**Data for processing**
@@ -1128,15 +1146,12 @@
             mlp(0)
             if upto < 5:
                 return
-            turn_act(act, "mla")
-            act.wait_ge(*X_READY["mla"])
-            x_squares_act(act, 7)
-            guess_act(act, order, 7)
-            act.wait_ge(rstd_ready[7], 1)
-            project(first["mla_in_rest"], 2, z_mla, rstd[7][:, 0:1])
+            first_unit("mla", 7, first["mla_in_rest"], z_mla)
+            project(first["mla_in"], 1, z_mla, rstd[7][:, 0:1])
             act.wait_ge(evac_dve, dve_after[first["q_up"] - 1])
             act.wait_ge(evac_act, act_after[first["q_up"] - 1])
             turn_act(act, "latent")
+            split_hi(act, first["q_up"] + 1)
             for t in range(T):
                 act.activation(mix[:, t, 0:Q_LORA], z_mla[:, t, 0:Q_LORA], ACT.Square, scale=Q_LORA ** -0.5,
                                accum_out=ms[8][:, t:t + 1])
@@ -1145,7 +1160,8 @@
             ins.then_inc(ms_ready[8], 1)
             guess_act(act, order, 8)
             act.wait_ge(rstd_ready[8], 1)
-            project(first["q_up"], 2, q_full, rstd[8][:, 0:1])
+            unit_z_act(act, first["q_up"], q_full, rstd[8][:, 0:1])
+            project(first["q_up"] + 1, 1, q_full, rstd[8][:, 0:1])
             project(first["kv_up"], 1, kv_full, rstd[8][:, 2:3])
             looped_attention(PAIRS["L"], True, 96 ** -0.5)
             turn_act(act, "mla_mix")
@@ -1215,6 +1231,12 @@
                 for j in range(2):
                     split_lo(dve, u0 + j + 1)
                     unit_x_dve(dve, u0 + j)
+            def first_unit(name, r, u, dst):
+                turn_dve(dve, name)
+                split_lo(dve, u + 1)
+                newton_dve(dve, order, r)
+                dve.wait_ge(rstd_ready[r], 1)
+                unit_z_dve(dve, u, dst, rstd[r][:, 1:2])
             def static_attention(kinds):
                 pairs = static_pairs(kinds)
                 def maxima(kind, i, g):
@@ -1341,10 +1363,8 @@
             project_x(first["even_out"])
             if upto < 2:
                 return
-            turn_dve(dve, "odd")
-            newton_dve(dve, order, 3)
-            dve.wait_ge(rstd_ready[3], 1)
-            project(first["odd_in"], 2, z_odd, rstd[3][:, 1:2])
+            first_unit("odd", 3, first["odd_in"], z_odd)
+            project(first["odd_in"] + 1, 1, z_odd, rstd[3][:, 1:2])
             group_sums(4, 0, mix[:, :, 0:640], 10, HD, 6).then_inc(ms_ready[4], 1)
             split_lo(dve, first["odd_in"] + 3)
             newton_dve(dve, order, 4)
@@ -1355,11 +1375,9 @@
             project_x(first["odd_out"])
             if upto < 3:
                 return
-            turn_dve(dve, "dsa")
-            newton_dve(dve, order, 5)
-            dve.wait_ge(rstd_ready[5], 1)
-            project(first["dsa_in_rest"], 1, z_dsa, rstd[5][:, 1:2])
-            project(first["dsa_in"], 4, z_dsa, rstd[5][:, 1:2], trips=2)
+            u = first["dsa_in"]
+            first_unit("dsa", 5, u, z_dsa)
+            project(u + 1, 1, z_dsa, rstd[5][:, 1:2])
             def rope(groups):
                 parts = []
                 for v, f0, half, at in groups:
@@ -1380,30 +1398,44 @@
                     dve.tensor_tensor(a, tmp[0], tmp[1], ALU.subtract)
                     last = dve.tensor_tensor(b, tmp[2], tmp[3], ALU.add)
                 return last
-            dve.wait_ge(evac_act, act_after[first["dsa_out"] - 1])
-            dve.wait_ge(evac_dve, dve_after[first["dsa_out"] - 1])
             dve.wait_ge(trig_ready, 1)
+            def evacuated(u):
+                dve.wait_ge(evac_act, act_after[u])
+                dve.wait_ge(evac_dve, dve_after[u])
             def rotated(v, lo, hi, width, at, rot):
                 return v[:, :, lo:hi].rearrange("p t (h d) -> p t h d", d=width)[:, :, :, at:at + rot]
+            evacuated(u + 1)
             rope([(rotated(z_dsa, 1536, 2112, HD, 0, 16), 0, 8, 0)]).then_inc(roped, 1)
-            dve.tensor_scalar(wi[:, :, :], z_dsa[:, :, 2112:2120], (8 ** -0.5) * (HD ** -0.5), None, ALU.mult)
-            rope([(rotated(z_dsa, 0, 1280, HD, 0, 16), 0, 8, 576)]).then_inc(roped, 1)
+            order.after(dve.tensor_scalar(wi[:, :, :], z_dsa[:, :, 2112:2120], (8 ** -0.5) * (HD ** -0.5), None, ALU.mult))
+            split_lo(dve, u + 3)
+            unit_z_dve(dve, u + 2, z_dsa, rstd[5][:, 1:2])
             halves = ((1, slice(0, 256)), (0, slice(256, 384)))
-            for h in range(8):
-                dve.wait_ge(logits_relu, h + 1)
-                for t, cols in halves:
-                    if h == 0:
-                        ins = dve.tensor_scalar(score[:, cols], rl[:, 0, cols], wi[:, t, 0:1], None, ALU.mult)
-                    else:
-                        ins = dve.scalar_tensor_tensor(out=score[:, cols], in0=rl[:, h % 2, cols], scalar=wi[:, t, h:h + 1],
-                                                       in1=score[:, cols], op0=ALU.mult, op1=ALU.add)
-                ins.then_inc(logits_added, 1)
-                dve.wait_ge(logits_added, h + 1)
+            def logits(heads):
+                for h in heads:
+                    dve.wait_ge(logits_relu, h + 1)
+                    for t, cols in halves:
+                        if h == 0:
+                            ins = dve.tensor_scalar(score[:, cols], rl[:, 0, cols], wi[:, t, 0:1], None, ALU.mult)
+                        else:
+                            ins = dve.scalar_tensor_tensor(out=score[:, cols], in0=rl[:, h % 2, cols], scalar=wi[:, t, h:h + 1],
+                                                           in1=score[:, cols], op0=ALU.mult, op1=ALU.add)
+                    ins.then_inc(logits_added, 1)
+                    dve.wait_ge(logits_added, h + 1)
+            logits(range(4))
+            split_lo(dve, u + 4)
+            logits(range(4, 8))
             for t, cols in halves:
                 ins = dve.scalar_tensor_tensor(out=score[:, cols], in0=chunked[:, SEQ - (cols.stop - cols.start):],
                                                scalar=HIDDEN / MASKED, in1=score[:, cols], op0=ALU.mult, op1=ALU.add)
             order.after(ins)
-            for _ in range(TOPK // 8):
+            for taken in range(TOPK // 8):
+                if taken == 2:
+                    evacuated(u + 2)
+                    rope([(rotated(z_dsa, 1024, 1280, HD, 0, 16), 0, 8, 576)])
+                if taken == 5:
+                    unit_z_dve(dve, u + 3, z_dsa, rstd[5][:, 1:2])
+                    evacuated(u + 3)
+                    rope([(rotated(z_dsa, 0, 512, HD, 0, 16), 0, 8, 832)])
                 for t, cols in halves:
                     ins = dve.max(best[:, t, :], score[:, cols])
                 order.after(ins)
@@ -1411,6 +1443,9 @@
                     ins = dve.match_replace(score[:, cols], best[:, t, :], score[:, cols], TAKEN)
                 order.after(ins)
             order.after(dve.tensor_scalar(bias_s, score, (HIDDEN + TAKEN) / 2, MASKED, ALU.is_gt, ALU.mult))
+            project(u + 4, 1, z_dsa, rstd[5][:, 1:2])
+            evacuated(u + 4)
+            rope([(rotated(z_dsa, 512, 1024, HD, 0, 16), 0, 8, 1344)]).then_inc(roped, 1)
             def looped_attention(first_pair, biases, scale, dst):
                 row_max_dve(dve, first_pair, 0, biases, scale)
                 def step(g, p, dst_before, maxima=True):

**Exercise goal**
In the listing above, find the line with "score[:, cols], TAKEN)" and the line with "evacuated(u + 4)"; output exactly those lines and all lines between them.

**Solved exercise**
                     ins = dve.match_replace(score[:, cols], best[:, t, :], score[:, cols], TAKEN)
                 order.after(ins)
             order.after(dve.tensor_scalar(bias_s, score, (HIDDEN + TAKEN) / 2, MASKED, ALU.is_gt, ALU.mult))
+            project(u + 4, 1, z_dsa, rstd[5][:, 1:2])
+            evacuated(u + 4)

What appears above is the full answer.